*Requirement*.
For this exercise, reproduce the entries below exactly, but only from the line containing "overflow from m=1." through the line containing "2. Space. PART=8*256=2048.", both included.

= = = = =

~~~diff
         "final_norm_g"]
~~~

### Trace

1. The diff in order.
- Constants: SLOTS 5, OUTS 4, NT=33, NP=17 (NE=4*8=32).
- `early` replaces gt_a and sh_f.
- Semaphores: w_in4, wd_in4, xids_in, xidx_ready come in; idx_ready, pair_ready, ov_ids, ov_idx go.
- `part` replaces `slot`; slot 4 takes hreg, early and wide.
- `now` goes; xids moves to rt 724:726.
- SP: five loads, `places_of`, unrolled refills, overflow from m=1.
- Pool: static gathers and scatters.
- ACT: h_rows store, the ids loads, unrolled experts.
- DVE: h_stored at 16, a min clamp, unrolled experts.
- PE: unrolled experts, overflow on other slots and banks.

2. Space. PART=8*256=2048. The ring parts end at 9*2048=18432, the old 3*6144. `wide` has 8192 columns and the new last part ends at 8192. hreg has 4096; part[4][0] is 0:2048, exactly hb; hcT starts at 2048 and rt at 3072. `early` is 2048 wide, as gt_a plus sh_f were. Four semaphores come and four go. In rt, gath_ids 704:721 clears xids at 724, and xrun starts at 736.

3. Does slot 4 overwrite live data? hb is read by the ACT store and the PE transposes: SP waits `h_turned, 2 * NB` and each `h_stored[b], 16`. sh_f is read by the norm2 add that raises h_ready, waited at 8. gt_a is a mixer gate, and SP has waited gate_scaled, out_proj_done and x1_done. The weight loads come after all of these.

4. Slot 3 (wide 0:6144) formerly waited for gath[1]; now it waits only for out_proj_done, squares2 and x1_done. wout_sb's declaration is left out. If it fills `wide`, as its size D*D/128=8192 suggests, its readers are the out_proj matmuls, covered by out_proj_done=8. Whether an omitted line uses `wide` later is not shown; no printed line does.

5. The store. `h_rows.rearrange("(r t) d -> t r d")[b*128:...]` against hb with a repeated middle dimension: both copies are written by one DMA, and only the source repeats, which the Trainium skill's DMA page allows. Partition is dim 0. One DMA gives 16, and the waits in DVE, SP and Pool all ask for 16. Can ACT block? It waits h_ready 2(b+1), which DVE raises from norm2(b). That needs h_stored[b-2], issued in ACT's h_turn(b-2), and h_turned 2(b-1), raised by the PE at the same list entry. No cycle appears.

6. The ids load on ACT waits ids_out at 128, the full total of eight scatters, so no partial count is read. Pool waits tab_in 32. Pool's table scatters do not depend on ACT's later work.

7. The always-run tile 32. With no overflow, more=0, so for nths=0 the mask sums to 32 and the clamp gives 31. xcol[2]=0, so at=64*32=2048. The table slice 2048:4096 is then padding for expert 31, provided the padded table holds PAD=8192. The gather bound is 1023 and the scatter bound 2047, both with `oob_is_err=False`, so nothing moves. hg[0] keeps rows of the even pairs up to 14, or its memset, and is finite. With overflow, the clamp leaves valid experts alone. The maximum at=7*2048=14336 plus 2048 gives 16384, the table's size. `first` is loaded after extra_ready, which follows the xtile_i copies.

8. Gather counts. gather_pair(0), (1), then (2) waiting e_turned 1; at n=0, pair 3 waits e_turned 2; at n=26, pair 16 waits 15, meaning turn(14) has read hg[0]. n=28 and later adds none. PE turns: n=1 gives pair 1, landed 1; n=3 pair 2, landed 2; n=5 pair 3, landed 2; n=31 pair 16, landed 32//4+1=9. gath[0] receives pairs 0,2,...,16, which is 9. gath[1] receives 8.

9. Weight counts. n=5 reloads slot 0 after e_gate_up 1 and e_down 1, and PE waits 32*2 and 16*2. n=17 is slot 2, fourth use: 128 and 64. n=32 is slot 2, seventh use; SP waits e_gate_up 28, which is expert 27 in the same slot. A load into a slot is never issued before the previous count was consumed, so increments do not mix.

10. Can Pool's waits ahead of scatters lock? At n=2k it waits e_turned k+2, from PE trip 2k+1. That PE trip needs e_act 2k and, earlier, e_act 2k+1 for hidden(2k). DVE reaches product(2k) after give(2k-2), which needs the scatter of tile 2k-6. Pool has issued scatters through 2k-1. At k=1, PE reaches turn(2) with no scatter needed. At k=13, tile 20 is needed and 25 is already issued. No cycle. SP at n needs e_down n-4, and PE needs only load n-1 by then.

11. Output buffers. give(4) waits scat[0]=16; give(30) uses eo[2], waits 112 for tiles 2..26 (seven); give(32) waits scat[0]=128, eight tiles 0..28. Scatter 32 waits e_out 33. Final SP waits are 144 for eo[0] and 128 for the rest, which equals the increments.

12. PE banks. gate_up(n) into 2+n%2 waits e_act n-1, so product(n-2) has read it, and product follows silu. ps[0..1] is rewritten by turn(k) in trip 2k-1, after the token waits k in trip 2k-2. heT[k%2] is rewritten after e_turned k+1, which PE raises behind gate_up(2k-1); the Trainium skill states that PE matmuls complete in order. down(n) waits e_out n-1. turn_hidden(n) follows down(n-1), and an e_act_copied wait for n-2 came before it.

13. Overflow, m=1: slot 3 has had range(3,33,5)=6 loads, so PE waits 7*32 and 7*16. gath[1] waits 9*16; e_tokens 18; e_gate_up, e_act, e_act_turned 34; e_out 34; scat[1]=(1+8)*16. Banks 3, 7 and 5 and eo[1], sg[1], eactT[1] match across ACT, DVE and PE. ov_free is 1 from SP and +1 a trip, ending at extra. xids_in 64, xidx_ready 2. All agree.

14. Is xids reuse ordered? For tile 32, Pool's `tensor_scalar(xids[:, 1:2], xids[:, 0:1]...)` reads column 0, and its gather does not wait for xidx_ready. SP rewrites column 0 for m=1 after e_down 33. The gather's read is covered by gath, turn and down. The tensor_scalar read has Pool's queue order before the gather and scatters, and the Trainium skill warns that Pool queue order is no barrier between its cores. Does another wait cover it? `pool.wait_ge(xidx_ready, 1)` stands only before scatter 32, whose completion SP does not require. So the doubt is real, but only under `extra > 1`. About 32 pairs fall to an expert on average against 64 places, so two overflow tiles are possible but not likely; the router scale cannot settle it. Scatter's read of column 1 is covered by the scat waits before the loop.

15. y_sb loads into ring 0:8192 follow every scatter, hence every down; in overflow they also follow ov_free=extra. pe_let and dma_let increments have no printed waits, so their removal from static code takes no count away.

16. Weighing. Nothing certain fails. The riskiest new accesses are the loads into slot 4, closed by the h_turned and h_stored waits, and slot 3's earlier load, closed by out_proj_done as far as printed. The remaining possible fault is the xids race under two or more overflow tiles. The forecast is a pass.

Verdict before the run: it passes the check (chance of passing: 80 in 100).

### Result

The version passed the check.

= = = = =

*Your solution*.
- SP: five loads, `places_of`, unrolled refills, overflow from m=1.
- Pool: static gathers and scatters.
- ACT: h_rows store, the ids loads, unrolled experts.
- DVE: h_stored at 16, a min clamp, unrolled experts.
- PE: unrolled experts, overflow on other slots and banks.

2. Space. PART=8*256=2048. The ring parts end at 9*2048=18432, the old 3*6144. `wide` has 8192 columns and the new last part ends at 8192. hreg has 4096; part[4][0] is 0:2048, exactly hb; hcT starts at 2048 and rt at 3072. `early` is 2048 wide, as gt_a plus sh_f were. Four semaphores come and four go. In rt, gath_ids 704:721 clears xids at 724, and xrun starts at 736.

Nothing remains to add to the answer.